* **WHAT YOU NEED TO DO**: Your answer must hold only the lines below from the line containing "## Looking back" through the line containing "### Why the", each reproduced exactly.

Extracted records

----

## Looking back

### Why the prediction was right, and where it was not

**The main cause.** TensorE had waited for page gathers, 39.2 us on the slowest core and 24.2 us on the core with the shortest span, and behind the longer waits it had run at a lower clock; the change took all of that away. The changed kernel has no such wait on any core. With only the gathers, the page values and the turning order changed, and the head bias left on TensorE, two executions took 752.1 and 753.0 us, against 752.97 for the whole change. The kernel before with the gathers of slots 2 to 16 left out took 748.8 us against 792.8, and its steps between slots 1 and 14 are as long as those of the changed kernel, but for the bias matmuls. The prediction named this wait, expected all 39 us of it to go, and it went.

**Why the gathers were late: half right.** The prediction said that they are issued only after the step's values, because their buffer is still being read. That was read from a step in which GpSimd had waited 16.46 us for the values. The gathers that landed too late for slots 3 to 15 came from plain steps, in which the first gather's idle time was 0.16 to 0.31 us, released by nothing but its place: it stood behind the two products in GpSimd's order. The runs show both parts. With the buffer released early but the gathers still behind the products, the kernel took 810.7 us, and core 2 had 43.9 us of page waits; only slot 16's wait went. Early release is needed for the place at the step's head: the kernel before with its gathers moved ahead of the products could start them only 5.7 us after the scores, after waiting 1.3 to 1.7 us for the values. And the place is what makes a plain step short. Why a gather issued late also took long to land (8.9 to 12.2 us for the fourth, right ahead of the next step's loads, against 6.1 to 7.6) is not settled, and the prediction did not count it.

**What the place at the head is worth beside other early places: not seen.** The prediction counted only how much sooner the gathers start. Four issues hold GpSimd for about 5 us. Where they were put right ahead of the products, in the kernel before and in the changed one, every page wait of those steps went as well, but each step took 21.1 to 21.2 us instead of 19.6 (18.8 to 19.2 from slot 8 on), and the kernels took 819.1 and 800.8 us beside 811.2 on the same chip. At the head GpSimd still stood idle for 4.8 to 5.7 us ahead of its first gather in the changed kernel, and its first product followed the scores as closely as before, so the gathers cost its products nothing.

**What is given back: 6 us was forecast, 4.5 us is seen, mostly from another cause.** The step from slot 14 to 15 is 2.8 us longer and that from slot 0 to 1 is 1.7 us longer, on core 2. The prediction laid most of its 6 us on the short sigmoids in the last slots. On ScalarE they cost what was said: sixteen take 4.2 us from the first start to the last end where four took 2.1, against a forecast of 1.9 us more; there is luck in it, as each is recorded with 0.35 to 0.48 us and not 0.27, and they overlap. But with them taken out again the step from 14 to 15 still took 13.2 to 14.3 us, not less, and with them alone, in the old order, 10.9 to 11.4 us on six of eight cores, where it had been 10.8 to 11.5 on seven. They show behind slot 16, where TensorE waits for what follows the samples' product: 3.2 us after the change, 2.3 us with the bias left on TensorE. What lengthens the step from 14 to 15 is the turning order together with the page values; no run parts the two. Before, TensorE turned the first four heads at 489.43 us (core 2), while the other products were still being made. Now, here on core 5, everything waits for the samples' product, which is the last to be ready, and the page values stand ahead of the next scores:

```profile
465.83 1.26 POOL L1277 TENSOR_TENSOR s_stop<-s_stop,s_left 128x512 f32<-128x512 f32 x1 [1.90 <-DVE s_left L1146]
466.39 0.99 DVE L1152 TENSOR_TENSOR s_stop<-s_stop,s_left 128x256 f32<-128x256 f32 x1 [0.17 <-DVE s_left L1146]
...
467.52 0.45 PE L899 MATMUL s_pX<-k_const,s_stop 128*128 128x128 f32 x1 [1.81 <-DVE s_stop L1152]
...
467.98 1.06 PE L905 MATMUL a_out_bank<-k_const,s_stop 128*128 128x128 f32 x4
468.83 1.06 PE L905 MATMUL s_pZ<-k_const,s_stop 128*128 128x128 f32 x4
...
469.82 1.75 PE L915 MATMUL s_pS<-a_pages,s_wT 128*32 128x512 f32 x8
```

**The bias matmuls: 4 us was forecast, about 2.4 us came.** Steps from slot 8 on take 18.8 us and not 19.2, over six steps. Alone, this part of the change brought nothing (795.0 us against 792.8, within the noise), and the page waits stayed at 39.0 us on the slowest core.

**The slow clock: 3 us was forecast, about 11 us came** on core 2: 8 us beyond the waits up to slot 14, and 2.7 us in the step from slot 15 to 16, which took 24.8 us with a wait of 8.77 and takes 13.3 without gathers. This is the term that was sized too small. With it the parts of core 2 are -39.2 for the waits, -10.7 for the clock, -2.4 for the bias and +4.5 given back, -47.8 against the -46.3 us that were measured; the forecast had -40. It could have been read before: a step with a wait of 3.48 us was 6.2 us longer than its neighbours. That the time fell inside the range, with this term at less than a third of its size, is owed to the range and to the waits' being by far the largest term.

----

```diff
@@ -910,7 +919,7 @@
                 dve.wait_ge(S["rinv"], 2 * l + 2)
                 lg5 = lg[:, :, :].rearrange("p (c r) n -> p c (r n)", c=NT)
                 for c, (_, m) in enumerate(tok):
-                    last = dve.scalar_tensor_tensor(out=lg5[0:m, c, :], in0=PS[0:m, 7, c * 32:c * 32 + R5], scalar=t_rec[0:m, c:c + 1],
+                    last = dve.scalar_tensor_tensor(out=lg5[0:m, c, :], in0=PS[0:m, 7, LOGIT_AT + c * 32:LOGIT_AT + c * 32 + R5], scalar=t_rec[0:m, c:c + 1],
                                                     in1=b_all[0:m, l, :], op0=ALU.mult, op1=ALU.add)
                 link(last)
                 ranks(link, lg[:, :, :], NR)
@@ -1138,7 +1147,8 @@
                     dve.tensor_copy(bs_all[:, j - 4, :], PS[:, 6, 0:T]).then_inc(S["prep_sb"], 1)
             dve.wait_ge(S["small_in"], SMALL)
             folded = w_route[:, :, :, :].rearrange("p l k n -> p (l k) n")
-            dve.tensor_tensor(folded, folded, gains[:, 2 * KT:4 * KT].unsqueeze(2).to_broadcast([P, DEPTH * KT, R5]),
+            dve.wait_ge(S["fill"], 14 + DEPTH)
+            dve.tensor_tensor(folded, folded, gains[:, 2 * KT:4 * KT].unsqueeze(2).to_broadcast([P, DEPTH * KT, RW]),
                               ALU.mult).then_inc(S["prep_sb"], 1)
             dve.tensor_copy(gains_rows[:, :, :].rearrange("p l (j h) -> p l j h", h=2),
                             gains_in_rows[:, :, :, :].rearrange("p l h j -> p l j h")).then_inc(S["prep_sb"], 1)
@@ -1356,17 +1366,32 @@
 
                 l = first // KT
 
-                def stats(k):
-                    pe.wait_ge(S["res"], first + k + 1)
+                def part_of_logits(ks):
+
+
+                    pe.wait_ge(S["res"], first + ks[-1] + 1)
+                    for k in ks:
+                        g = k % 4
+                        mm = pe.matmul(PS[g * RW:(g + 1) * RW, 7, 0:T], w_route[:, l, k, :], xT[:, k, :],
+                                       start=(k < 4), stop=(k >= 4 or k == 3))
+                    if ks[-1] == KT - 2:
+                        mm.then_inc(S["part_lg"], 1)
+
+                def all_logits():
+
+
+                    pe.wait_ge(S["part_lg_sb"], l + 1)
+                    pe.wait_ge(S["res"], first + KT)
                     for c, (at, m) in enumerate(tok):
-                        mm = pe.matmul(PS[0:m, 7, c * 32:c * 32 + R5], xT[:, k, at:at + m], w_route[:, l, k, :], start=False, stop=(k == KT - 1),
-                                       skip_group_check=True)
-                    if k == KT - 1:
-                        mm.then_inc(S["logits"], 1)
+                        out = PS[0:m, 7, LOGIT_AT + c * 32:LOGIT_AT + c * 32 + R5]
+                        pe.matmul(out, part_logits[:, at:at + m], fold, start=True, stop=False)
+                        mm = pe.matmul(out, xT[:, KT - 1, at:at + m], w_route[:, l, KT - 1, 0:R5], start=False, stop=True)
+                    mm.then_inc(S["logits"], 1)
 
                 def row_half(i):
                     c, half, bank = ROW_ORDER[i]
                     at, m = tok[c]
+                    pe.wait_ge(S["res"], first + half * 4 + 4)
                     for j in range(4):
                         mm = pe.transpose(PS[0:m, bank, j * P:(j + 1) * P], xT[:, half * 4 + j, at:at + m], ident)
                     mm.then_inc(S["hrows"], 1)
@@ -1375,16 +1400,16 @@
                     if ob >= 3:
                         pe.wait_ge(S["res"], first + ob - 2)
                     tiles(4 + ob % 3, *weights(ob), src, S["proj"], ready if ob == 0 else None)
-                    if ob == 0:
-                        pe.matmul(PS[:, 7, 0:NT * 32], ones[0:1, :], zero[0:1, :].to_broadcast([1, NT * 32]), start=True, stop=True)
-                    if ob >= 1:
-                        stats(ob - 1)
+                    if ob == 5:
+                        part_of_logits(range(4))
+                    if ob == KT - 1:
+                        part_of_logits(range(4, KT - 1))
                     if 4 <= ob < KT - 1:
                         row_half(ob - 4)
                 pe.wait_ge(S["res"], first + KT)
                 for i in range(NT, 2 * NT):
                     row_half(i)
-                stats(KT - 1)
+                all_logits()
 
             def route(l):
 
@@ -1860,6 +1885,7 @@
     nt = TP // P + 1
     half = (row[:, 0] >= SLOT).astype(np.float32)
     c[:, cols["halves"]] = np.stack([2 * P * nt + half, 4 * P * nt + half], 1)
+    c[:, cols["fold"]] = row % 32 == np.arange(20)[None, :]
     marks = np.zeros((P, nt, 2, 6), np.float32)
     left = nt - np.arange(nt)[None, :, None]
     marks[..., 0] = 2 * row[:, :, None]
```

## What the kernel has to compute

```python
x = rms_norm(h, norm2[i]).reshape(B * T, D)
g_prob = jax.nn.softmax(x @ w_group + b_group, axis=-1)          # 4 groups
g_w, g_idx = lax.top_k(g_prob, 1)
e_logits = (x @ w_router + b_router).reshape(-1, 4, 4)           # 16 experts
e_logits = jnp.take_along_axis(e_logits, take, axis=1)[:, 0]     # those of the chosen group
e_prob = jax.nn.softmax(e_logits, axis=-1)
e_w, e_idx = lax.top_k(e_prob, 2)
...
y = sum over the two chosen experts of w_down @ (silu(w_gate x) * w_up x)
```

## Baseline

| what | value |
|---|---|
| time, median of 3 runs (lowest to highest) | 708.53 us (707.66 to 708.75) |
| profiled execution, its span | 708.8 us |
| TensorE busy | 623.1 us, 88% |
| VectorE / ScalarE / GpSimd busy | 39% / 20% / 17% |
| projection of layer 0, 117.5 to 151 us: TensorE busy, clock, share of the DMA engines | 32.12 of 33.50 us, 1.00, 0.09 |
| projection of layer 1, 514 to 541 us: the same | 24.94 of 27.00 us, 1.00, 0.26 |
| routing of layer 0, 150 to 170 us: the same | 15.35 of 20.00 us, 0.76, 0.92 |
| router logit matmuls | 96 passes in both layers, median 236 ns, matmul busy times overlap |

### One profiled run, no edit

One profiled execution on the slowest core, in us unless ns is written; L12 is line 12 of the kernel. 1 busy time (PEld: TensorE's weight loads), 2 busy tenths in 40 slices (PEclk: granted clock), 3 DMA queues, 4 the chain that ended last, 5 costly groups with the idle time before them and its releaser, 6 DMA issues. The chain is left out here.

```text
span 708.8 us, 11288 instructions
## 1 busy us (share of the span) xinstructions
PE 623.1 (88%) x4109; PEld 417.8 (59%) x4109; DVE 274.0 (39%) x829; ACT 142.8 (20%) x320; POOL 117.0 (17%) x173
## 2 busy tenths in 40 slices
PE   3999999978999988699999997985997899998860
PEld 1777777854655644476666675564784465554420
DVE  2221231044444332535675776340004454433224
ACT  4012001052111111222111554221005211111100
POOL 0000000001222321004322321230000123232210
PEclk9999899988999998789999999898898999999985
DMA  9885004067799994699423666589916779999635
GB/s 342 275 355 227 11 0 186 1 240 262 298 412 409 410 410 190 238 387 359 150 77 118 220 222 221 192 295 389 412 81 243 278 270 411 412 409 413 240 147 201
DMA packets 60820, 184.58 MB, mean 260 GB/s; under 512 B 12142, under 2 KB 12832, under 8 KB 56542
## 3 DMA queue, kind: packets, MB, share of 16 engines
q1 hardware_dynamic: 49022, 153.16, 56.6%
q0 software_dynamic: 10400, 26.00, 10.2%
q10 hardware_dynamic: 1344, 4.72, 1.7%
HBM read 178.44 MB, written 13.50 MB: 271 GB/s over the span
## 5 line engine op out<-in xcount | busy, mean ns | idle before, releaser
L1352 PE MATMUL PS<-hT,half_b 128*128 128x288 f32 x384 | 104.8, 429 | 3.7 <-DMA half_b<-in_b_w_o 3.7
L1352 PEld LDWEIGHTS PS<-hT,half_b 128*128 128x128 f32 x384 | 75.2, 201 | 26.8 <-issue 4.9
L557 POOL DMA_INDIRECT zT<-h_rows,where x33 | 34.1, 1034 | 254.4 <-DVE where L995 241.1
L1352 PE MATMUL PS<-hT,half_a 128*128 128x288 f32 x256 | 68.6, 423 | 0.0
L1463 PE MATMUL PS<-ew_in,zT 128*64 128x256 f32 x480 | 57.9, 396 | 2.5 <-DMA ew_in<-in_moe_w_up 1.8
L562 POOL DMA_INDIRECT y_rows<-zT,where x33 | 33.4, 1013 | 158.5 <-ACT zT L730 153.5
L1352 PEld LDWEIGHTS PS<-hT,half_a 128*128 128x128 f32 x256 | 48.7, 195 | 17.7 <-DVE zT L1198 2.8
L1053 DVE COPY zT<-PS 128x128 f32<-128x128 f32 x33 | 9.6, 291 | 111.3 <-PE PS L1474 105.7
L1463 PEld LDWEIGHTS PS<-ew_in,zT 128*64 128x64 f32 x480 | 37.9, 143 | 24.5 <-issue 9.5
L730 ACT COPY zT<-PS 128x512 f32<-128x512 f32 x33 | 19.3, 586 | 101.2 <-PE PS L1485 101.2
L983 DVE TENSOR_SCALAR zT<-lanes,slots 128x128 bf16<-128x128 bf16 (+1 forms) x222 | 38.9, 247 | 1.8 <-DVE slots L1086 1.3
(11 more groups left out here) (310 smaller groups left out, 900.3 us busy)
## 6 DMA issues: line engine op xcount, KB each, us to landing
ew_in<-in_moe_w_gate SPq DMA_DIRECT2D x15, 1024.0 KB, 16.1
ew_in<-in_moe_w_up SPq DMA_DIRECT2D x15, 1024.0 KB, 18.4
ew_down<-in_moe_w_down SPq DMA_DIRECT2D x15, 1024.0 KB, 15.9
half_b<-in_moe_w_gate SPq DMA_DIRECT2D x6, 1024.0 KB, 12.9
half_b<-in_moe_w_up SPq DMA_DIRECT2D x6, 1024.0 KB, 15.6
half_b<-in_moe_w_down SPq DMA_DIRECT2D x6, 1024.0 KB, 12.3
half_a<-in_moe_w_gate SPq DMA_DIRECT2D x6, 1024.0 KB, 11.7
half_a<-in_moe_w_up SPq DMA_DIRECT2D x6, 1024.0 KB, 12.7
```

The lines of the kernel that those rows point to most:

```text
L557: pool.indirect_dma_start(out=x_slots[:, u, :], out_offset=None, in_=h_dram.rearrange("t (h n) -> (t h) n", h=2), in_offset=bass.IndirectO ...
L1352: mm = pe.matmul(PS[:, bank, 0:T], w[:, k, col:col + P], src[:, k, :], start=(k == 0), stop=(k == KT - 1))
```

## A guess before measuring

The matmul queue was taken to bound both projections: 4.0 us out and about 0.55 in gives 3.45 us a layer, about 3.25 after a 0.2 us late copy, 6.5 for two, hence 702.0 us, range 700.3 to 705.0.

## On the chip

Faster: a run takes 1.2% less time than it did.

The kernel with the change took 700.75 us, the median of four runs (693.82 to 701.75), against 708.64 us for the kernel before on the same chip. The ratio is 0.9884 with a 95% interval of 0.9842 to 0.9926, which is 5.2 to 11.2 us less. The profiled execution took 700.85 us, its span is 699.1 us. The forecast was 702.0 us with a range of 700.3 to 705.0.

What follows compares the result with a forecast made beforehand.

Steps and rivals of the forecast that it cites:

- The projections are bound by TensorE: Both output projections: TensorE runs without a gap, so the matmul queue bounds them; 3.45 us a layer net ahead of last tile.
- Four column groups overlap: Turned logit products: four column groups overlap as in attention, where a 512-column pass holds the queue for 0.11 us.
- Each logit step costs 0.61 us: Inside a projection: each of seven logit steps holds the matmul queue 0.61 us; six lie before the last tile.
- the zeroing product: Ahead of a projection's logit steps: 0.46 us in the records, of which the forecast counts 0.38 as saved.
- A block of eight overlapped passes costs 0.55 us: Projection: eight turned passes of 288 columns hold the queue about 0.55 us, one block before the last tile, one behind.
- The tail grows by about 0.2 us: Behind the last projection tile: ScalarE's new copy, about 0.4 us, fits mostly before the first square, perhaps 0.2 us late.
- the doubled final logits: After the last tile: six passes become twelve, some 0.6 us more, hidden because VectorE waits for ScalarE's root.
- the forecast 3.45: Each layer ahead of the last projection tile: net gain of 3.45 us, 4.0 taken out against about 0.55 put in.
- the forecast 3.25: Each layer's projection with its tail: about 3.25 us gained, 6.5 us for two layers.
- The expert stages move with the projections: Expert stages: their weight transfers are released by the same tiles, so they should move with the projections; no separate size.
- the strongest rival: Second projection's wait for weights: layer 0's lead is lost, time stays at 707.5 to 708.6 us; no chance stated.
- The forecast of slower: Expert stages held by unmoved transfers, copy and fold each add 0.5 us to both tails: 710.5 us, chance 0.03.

----

* **RESULT OF THE EXERCISE**:
## Looking back

### Why the prediction was right, and where it was not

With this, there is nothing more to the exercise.